Dataset extract Start Marker

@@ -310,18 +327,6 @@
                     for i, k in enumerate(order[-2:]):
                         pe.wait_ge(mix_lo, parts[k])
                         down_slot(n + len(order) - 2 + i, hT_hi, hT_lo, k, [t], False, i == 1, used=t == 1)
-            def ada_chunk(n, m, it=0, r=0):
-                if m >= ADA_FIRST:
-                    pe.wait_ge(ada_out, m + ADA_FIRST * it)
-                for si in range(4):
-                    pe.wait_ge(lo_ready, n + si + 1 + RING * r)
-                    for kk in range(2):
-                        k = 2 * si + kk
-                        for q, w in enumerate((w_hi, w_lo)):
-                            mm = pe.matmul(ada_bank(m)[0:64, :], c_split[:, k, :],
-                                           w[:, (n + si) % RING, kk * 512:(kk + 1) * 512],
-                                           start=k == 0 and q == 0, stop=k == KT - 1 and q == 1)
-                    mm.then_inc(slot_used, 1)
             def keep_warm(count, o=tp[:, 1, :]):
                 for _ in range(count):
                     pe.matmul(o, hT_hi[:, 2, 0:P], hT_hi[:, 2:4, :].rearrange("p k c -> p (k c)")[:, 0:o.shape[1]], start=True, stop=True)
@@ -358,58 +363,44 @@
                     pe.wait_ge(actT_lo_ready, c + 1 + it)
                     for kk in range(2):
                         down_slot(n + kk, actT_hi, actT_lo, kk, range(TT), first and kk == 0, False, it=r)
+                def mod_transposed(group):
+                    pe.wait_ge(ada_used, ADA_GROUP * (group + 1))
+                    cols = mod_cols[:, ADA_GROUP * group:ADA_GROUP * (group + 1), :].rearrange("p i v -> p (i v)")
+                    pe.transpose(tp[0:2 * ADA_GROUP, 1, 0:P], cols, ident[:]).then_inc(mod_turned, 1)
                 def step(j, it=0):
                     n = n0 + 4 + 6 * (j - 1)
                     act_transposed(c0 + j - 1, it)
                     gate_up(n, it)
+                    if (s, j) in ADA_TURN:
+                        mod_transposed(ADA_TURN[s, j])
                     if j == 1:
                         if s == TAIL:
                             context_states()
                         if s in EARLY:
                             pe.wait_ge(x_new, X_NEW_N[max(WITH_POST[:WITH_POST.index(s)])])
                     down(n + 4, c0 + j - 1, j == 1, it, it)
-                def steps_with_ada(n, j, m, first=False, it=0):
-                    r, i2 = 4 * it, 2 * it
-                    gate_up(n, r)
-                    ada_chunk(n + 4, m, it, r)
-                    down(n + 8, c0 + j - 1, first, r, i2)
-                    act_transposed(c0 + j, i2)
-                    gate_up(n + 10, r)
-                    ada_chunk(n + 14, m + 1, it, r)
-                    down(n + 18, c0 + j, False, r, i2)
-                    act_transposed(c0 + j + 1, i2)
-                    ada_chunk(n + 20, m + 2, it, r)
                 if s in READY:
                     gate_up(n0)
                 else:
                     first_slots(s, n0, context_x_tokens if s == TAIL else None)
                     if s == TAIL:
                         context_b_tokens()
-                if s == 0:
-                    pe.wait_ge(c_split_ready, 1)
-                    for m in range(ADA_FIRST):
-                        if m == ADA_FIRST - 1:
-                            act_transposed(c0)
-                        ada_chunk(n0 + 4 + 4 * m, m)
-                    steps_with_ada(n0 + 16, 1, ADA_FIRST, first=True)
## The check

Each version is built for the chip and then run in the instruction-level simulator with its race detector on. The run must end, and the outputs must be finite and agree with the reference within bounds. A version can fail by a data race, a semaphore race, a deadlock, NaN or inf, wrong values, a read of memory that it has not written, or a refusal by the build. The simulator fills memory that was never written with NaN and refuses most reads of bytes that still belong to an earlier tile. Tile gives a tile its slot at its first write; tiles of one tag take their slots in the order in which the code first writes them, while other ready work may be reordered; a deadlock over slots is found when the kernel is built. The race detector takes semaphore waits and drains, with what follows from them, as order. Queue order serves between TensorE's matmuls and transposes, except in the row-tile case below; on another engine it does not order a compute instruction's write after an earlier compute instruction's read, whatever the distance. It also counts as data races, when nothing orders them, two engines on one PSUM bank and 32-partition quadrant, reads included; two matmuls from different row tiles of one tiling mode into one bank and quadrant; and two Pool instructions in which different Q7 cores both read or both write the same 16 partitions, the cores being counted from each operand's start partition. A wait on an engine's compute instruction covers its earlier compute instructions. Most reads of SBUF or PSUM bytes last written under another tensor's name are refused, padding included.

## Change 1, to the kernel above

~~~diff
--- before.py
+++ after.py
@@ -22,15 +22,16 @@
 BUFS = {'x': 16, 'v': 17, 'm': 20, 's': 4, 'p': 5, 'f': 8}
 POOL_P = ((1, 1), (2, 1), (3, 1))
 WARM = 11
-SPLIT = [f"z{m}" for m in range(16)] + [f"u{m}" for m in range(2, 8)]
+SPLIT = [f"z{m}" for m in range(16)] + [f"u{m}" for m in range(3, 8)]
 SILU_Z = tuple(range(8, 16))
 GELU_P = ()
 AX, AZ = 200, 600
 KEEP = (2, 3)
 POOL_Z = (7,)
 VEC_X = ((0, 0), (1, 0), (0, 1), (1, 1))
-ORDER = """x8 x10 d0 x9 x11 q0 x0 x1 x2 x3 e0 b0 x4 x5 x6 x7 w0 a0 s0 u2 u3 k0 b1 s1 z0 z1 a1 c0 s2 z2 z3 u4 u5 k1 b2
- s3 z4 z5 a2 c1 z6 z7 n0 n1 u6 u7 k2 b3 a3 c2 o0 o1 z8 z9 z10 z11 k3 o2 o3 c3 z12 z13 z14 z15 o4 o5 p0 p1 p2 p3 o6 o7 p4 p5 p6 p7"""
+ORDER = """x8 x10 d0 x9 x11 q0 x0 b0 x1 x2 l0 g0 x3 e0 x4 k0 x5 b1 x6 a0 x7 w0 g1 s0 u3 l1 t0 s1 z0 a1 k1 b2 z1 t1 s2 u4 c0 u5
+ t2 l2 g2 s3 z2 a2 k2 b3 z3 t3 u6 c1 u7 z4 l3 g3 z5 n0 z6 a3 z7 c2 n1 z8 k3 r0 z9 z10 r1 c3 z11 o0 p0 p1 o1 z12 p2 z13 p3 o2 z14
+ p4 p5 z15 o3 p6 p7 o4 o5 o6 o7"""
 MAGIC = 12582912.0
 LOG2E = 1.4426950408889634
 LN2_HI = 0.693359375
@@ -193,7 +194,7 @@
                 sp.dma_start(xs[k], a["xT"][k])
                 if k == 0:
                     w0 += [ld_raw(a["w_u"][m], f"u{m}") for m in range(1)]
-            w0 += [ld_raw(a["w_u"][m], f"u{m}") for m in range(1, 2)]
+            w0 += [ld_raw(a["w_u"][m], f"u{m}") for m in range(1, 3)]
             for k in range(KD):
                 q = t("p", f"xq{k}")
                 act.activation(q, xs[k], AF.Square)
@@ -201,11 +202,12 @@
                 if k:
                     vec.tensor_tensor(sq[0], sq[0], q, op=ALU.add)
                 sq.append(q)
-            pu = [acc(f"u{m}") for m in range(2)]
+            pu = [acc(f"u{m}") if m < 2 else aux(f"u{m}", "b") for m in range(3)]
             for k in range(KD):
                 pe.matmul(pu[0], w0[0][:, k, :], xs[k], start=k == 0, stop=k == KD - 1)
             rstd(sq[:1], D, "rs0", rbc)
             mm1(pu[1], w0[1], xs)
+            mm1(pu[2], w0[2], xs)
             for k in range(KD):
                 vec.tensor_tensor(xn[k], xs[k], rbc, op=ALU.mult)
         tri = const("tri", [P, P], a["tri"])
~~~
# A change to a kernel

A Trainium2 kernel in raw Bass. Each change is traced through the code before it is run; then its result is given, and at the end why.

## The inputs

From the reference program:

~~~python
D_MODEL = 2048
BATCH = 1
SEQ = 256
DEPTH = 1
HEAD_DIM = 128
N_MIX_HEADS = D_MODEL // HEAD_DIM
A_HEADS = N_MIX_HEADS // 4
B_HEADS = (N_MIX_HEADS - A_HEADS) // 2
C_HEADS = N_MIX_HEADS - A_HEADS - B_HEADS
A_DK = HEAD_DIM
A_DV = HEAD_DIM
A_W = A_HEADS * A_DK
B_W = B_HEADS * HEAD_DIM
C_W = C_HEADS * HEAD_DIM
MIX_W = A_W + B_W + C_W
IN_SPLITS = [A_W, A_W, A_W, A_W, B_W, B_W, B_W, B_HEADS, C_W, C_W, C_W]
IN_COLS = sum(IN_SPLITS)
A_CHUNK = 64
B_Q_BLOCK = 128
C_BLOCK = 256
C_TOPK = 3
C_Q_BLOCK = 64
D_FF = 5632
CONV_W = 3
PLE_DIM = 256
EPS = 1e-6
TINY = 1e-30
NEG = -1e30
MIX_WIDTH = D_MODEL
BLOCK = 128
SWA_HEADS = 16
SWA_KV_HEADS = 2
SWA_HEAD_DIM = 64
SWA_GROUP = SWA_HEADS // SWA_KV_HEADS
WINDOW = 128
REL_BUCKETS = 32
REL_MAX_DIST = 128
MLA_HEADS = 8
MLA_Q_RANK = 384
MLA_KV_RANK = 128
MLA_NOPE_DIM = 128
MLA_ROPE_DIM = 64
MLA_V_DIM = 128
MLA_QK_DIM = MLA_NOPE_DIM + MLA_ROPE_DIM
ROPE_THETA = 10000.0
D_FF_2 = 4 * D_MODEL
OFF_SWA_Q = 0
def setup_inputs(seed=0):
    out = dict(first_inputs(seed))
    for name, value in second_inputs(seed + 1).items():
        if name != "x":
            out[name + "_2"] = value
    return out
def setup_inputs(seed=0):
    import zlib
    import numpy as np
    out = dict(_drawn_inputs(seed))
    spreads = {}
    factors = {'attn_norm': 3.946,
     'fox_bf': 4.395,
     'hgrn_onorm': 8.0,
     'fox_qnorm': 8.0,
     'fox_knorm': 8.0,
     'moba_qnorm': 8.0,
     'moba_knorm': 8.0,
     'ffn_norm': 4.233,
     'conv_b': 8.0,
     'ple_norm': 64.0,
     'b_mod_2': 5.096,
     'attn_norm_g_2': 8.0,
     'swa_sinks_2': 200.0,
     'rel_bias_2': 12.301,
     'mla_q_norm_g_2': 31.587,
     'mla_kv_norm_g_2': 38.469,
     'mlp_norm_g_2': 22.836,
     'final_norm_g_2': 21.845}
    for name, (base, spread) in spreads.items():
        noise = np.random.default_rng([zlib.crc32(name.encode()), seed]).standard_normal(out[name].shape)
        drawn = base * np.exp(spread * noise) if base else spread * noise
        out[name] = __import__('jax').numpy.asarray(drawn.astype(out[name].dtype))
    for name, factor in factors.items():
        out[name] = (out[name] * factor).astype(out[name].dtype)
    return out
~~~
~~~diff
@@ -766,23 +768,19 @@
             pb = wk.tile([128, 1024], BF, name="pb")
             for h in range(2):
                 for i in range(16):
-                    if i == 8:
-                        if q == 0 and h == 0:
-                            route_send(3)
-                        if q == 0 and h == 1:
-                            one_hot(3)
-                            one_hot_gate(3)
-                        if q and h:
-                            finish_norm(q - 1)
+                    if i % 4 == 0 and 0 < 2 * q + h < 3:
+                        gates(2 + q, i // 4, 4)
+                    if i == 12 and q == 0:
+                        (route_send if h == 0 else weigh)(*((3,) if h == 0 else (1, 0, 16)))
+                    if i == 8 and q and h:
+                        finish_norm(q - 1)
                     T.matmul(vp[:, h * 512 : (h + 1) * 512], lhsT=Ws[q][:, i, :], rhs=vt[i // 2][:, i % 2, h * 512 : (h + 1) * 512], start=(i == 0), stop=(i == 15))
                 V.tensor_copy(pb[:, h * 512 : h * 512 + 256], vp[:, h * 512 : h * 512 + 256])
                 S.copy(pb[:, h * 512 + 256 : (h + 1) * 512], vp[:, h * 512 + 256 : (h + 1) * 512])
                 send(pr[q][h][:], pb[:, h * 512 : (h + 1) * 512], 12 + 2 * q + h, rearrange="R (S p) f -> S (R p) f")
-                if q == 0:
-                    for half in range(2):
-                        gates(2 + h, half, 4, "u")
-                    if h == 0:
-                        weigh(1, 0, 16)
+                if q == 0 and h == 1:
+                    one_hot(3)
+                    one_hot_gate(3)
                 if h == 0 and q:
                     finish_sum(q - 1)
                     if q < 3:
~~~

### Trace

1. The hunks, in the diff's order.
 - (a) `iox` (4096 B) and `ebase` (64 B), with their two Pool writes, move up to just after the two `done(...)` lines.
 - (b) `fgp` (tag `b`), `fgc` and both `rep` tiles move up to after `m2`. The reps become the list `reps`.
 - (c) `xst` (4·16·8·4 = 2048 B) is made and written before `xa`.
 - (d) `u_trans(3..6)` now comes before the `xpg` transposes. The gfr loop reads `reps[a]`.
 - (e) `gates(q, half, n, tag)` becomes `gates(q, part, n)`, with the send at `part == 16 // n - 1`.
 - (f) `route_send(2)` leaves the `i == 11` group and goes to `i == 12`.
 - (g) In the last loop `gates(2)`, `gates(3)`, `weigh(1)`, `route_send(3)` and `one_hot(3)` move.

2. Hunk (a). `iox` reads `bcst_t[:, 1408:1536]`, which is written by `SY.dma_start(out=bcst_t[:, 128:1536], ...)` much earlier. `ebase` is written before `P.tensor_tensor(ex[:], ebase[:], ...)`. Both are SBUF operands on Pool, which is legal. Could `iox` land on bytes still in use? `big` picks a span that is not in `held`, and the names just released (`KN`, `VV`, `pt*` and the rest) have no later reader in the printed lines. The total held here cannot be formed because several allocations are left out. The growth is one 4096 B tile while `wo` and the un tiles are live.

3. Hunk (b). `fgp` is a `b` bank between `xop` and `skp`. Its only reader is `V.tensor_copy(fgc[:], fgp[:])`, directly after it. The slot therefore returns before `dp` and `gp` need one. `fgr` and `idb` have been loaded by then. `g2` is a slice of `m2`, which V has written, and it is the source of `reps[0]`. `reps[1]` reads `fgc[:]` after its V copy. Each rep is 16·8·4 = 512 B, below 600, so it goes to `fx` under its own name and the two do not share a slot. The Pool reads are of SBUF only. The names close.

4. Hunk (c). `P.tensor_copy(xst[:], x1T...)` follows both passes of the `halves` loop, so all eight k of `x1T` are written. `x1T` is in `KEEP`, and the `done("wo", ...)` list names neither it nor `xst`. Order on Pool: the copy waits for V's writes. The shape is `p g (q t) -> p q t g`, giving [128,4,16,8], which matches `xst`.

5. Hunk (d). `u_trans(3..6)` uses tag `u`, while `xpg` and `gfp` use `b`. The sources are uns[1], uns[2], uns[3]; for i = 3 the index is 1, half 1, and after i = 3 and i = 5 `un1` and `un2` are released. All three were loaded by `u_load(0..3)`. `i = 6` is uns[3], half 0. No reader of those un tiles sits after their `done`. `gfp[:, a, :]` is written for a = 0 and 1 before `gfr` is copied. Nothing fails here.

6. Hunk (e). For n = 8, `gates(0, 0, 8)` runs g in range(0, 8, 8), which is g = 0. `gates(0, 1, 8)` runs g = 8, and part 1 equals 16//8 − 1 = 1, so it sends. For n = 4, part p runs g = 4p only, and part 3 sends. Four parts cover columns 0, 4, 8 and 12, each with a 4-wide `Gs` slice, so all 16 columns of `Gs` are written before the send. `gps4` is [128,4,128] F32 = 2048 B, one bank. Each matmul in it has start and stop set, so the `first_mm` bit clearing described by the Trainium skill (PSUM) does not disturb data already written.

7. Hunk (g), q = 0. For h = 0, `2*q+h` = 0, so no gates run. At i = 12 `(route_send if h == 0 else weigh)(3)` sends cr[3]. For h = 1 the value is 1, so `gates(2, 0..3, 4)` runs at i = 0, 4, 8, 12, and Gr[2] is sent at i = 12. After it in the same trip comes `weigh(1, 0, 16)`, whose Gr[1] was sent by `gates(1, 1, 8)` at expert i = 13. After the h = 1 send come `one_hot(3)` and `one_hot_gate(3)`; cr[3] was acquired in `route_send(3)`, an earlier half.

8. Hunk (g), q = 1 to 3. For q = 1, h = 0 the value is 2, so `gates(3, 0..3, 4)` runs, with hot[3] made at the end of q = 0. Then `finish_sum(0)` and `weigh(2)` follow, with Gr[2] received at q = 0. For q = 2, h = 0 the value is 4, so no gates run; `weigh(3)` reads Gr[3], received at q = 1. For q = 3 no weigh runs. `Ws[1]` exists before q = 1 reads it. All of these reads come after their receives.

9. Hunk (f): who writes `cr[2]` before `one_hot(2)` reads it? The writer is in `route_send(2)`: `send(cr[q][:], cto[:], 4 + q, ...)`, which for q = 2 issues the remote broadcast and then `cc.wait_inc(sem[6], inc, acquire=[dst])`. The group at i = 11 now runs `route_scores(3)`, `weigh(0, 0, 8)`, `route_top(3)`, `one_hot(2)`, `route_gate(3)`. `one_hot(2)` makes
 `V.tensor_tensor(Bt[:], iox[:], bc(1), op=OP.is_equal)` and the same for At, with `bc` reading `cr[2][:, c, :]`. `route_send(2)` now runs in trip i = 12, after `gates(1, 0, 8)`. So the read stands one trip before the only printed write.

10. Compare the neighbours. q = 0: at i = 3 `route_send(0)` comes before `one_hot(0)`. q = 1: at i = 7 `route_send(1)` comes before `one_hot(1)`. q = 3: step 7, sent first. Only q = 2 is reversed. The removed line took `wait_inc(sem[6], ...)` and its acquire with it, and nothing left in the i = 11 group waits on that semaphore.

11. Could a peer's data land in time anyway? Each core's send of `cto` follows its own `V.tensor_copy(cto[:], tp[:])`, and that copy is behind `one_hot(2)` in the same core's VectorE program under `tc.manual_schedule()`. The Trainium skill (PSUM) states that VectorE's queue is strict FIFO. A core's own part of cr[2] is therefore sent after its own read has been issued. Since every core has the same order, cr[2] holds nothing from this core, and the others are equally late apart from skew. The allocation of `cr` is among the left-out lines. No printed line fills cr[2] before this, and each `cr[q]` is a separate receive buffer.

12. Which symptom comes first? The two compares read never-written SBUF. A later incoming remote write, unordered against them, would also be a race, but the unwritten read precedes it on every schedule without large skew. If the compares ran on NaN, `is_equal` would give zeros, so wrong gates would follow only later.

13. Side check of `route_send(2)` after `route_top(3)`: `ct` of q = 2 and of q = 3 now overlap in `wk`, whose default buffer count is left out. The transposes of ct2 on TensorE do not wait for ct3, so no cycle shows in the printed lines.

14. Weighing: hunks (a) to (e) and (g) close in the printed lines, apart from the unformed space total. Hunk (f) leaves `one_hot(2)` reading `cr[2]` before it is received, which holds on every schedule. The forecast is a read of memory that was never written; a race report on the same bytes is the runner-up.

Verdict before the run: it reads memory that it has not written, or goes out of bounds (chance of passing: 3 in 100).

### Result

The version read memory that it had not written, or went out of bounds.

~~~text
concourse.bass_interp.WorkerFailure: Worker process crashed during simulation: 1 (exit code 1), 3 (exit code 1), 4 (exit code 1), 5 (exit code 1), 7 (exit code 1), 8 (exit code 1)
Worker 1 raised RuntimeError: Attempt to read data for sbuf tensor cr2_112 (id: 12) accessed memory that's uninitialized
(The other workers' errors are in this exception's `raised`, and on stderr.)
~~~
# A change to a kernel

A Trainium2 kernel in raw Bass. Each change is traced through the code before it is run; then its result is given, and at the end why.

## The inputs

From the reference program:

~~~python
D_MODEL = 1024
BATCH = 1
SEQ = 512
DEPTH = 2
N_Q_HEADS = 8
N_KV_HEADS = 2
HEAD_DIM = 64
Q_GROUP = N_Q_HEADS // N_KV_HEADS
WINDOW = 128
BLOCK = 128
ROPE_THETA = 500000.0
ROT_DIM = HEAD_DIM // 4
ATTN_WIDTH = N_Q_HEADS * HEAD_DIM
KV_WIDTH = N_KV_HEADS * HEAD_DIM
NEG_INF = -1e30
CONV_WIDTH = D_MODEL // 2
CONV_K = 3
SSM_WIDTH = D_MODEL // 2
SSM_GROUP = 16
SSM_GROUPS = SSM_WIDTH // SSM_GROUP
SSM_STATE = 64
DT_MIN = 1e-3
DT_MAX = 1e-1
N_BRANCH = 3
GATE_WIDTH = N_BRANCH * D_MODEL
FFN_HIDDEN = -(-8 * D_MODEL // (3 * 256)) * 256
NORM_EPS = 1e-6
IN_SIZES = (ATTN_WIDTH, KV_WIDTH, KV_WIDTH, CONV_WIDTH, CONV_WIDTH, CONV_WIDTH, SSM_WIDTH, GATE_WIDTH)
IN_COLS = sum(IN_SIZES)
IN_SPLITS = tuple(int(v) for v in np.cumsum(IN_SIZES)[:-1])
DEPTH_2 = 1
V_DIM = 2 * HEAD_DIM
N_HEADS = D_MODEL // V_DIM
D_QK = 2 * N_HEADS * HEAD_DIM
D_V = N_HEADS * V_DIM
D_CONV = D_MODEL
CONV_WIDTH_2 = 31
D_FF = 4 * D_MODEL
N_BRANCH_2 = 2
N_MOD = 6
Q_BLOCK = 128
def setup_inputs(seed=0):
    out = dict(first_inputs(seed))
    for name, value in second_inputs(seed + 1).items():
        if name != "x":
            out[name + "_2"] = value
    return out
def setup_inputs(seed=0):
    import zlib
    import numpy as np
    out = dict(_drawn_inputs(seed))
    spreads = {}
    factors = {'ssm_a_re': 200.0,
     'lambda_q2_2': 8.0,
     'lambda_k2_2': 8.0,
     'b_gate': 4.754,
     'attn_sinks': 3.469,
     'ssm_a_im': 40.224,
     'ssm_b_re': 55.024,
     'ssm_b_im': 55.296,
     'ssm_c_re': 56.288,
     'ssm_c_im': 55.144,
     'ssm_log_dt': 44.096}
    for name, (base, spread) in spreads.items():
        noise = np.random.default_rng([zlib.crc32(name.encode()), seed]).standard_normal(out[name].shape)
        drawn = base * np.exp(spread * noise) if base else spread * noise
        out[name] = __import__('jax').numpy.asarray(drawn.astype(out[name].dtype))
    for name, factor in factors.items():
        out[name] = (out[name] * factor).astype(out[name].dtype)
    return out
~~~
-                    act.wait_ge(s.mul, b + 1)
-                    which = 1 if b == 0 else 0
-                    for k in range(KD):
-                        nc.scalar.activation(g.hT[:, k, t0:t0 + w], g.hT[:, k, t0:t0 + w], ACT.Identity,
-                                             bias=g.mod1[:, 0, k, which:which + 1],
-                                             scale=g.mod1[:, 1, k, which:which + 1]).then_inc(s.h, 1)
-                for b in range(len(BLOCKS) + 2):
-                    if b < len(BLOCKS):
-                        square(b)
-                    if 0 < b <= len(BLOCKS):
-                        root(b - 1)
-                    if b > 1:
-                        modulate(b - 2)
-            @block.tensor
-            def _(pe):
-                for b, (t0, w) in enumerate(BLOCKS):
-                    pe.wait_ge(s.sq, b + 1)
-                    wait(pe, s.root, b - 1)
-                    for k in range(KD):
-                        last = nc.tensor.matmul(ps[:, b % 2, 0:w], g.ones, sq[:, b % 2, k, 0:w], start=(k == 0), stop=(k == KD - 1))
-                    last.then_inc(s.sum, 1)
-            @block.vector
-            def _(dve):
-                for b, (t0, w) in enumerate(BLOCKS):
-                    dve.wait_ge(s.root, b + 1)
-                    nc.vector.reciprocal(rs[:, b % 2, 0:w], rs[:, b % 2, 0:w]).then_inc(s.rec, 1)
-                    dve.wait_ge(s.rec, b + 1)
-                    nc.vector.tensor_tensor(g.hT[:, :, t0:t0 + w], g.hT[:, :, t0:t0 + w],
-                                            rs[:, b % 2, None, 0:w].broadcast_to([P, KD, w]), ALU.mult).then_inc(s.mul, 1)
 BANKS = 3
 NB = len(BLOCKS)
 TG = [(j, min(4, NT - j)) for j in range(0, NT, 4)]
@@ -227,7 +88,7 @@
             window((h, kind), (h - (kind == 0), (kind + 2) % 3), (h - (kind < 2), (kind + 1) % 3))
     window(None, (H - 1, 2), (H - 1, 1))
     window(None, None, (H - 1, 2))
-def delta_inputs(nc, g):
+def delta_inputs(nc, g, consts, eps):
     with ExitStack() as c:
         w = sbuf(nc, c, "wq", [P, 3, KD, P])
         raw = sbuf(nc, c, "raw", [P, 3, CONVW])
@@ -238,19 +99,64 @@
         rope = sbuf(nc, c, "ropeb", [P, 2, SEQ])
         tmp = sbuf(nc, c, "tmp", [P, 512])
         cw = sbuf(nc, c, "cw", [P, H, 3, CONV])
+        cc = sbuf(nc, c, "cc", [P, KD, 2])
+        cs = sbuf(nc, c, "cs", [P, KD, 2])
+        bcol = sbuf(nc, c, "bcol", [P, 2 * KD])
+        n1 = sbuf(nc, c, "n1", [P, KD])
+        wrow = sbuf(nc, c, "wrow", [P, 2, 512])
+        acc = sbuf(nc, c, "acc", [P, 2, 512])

Dataset extract End Marker

» Your assignment
Which of the lines above carry the string "made"? Copy every one.

» Solution
 - (c) `xst` (4·16·8·4 = 2048 B) is made and written before `xa`.
8. Hunk (g), q = 1 to 3. For q = 1, h = 0 the value is 2, so `gates(3, 0..3, 4)` runs, with hot[3] made at the end of q = 0. Then `finish_sum(0)` and `weigh(2)` follow, with Gr[2] received at q = 0. For q = 2, h = 0 the value is 4, so no gates run; `weigh(3)` reads Gr[3], received at q = 1. For q = 3 no weigh runs. `Ws[1]` exists before q = 1 reads it. All of these reads come after their receives.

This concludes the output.